Extracted records –
★ ★ ★ ★

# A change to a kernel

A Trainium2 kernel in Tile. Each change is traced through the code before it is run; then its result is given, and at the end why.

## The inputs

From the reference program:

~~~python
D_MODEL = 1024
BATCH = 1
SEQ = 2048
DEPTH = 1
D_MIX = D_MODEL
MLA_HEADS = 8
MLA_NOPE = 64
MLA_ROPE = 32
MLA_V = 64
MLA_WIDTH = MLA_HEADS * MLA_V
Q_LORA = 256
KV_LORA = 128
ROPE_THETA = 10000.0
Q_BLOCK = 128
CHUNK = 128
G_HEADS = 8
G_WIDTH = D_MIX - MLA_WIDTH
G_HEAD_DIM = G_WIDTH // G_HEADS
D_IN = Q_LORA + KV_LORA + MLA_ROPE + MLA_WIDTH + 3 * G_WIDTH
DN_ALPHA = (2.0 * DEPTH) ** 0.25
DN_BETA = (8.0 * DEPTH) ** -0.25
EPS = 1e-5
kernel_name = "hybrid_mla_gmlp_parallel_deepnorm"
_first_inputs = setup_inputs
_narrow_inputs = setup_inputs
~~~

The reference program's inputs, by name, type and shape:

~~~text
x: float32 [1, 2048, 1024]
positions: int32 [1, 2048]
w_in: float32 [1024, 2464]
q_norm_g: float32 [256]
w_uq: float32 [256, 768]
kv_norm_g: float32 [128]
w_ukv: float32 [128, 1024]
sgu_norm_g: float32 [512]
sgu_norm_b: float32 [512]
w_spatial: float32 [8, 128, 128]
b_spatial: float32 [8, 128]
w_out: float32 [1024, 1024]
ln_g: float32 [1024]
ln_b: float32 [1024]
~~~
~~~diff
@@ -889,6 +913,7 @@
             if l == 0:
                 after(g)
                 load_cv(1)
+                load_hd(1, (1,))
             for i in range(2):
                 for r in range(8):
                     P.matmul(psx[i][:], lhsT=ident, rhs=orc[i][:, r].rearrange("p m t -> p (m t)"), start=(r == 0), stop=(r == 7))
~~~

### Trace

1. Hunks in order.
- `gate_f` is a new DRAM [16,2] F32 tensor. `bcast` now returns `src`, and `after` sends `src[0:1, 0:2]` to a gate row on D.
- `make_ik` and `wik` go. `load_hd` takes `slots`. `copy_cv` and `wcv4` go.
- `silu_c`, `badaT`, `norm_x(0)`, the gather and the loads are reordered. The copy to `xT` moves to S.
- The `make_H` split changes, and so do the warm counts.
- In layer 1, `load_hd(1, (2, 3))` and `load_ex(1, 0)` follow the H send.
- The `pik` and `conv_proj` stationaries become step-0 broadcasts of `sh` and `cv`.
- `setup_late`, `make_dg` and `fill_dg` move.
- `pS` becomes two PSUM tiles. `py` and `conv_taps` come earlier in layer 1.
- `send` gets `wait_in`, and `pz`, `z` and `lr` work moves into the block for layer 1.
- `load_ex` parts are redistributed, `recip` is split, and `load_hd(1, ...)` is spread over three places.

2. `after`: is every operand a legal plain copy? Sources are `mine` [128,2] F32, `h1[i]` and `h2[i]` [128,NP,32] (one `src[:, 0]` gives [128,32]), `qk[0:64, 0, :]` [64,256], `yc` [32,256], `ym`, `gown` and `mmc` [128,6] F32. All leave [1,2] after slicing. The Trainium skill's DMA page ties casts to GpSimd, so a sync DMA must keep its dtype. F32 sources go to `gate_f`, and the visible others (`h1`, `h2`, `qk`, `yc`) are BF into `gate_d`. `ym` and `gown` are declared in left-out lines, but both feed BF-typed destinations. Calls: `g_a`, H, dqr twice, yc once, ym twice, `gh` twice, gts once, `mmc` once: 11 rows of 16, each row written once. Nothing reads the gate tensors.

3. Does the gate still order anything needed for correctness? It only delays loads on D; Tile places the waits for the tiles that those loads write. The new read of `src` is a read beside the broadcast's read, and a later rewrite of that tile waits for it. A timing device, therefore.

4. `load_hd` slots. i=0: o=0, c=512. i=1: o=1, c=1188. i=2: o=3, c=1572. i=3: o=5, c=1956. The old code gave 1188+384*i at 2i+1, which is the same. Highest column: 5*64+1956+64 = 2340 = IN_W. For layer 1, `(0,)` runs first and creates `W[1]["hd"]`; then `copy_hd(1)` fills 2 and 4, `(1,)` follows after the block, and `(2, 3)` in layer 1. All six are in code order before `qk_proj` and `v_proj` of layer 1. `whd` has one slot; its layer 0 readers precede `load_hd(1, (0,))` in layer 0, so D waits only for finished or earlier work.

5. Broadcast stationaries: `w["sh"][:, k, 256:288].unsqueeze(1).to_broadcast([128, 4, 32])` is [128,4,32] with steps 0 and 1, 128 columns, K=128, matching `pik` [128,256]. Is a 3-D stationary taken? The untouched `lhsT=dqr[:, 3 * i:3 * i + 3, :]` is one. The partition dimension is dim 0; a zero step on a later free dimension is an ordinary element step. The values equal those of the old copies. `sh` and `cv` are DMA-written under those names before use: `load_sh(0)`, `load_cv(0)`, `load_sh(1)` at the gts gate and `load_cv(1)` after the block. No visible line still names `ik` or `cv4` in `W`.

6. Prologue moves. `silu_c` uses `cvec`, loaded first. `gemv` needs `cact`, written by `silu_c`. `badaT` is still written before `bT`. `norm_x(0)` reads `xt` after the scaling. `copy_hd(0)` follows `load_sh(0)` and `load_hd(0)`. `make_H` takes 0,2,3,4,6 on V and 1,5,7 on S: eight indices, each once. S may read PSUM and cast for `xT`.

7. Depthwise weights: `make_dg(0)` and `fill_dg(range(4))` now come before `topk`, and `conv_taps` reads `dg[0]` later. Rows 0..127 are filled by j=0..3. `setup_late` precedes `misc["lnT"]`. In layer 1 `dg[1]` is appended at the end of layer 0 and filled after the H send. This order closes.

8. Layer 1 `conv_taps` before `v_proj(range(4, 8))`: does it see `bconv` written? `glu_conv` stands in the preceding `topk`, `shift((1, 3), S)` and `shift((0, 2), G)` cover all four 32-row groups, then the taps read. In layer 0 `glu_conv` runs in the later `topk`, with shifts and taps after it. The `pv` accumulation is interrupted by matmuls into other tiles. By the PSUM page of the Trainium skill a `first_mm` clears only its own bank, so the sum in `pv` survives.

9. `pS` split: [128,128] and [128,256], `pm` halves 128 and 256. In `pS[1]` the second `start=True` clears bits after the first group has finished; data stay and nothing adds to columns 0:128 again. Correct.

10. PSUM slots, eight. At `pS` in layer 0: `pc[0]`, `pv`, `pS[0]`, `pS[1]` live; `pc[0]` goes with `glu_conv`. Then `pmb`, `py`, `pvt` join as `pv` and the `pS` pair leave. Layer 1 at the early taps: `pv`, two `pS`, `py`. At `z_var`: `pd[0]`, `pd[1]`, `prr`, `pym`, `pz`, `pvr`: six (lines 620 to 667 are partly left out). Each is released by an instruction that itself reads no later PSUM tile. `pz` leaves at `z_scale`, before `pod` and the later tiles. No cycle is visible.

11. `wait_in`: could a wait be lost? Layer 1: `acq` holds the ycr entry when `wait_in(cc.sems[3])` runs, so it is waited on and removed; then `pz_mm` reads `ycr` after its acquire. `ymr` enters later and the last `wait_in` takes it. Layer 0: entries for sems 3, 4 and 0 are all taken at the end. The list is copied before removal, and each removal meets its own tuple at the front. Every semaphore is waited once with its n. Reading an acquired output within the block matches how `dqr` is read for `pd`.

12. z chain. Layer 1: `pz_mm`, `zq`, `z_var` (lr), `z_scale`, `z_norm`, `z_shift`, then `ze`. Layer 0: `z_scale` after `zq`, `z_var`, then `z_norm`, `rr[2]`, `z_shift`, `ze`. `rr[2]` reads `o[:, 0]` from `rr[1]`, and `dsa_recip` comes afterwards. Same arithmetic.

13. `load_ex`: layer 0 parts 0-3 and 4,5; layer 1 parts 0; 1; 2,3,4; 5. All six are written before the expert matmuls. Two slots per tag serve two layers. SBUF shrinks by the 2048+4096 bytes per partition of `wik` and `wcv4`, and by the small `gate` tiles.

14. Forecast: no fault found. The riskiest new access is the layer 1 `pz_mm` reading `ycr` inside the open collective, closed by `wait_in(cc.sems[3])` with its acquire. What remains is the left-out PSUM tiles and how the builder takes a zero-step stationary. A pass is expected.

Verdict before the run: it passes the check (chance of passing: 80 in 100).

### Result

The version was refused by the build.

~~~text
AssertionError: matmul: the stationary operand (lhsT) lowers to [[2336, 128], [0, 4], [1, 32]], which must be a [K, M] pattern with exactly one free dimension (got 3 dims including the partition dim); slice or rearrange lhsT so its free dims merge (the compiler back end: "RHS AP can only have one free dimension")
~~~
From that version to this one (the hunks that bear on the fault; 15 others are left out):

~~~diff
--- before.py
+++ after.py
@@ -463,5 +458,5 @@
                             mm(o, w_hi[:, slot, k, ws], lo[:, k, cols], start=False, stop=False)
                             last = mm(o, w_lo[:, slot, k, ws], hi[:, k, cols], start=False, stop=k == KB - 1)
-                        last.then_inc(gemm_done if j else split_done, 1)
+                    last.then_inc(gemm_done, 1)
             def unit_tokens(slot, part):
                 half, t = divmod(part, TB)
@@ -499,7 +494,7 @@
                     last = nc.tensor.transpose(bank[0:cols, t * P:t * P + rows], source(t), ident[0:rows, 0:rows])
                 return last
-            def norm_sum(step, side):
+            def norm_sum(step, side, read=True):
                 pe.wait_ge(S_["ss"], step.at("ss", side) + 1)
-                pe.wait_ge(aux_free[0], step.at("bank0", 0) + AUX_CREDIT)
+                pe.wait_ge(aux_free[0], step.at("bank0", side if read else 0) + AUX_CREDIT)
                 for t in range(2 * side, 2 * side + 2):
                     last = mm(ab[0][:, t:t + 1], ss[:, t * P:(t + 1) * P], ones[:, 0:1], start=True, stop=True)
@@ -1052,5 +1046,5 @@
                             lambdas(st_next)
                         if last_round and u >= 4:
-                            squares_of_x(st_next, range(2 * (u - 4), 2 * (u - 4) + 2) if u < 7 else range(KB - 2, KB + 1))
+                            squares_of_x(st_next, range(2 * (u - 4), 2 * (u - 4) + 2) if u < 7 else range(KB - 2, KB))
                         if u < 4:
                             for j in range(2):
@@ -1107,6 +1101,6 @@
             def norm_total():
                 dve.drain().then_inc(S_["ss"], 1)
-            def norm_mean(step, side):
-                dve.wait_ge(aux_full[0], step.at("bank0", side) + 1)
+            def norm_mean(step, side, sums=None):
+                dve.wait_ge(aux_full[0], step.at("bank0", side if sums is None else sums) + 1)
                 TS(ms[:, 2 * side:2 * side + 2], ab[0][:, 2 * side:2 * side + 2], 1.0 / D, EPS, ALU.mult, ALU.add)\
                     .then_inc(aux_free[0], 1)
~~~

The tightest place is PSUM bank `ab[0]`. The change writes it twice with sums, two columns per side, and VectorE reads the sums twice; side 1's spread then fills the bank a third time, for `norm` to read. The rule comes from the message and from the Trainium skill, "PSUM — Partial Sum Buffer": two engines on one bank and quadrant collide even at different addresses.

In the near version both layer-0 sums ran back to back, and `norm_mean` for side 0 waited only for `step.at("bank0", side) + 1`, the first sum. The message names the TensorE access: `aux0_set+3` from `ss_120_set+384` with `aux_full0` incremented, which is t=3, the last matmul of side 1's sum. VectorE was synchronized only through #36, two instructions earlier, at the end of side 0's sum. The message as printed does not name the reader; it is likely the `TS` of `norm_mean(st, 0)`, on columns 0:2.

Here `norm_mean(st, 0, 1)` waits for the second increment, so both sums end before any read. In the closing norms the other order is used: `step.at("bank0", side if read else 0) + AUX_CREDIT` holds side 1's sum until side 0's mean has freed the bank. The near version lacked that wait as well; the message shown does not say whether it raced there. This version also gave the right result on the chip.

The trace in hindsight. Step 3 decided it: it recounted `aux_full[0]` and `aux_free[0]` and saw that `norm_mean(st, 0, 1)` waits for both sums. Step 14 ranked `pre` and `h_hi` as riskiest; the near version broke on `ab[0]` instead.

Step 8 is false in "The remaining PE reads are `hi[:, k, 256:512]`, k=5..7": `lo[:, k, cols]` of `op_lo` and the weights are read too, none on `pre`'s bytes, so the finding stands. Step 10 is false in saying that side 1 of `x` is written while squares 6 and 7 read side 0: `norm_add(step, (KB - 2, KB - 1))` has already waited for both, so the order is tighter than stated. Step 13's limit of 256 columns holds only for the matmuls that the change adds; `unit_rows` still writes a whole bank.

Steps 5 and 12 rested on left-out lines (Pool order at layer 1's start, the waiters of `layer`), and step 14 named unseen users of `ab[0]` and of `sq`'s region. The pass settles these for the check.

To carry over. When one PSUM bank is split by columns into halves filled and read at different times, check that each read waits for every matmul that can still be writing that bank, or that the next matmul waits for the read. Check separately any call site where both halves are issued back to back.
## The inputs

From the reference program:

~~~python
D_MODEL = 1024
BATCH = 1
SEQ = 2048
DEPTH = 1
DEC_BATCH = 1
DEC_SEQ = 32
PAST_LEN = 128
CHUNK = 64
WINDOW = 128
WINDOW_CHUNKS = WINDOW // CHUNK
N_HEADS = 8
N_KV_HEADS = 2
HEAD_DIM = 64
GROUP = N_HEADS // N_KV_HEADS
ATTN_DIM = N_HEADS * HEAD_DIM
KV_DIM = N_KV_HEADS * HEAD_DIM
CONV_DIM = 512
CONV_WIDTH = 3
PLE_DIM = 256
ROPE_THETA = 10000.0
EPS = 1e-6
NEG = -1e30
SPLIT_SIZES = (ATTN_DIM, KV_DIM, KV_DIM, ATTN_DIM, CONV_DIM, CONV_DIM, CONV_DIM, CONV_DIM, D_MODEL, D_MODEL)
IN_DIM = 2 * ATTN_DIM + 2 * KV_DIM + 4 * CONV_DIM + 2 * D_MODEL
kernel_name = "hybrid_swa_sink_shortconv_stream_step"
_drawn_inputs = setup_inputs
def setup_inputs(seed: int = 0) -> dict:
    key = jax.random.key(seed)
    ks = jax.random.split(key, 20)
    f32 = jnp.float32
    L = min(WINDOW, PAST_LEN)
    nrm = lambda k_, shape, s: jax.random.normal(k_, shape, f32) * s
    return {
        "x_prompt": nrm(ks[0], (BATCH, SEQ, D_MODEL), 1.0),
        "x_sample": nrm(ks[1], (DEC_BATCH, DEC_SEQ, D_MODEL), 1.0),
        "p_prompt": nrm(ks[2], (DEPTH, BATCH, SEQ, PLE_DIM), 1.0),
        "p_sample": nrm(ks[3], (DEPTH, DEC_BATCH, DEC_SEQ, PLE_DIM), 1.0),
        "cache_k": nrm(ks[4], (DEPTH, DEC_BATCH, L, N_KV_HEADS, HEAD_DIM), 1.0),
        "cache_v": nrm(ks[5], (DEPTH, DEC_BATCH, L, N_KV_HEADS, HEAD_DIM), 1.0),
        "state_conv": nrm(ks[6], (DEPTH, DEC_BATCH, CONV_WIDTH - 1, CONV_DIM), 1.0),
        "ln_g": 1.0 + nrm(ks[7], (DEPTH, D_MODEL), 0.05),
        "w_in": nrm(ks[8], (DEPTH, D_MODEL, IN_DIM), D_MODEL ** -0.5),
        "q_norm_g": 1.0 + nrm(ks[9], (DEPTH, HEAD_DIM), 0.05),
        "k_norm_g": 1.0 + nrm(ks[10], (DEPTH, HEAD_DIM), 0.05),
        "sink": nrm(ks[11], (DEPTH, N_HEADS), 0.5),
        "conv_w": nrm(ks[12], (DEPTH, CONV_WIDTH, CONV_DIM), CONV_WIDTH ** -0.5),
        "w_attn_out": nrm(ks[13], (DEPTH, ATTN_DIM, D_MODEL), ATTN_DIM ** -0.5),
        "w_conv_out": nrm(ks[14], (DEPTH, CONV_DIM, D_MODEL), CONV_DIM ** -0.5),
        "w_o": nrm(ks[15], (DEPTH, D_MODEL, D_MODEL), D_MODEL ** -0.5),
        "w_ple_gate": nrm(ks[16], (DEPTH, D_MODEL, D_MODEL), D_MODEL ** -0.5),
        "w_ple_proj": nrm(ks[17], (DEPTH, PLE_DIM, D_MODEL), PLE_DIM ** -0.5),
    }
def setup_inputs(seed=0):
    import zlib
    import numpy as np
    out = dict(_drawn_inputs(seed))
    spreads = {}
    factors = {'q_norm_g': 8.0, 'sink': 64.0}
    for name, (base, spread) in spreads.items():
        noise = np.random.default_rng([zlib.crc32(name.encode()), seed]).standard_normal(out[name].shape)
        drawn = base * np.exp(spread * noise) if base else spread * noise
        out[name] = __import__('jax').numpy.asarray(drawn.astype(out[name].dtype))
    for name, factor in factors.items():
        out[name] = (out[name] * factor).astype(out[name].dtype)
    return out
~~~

★ ★ ★ ★

Work instructions – Above are the records. Print exactly, and only, the lines from the line with "3. Does the" to the line with "This order closes.", both inclusive.

Answer to this exercise –
3. Does the gate still order anything needed for correctness? It only delays loads on D; Tile places the waits for the tiles that those loads write. The new read of `src` is a read beside the broadcast's read, and a later rewrite of that tile waits for it. A timing device, therefore.

4. `load_hd` slots. i=0: o=0, c=512. i=1: o=1, c=1188. i=2: o=3, c=1572. i=3: o=5, c=1956. The old code gave 1188+384*i at 2i+1, which is the same. Highest column: 5*64+1956+64 = 2340 = IN_W. For layer 1, `(0,)` runs first and creates `W[1]["hd"]`; then `copy_hd(1)` fills 2 and 4, `(1,)` follows after the block, and `(2, 3)` in layer 1. All six are in code order before `qk_proj` and `v_proj` of layer 1. `whd` has one slot; its layer 0 readers precede `load_hd(1, (0,))` in layer 0, so D waits only for finished or earlier work.

5. Broadcast stationaries: `w["sh"][:, k, 256:288].unsqueeze(1).to_broadcast([128, 4, 32])` is [128,4,32] with steps 0 and 1, 128 columns, K=128, matching `pik` [128,256]. Is a 3-D stationary taken? The untouched `lhsT=dqr[:, 3 * i:3 * i + 3, :]` is one. The partition dimension is dim 0; a zero step on a later free dimension is an ordinary element step. The values equal those of the old copies. `sh` and `cv` are DMA-written under those names before use: `load_sh(0)`, `load_cv(0)`, `load_sh(1)` at the gts gate and `load_cv(1)` after the block. No visible line still names `ik` or `cv4` in `W`.

6. Prologue moves. `silu_c` uses `cvec`, loaded first. `gemv` needs `cact`, written by `silu_c`. `badaT` is still written before `bT`. `norm_x(0)` reads `xt` after the scaling. `copy_hd(0)` follows `load_sh(0)` and `load_hd(0)`. `make_H` takes 0,2,3,4,6 on V and 1,5,7 on S: eight indices, each once. S may read PSUM and cast for `xT`.

7. Depthwise weights: `make_dg(0)` and `fill_dg(range(4))` now come before `topk`, and `conv_taps` reads `dg[0]` later. Rows 0..127 are filled by j=0..3. `setup_late` precedes `misc["lnT"]`. In layer 1 `dg[1]` is appended at the end of layer 0 and filled after the H send. This order closes.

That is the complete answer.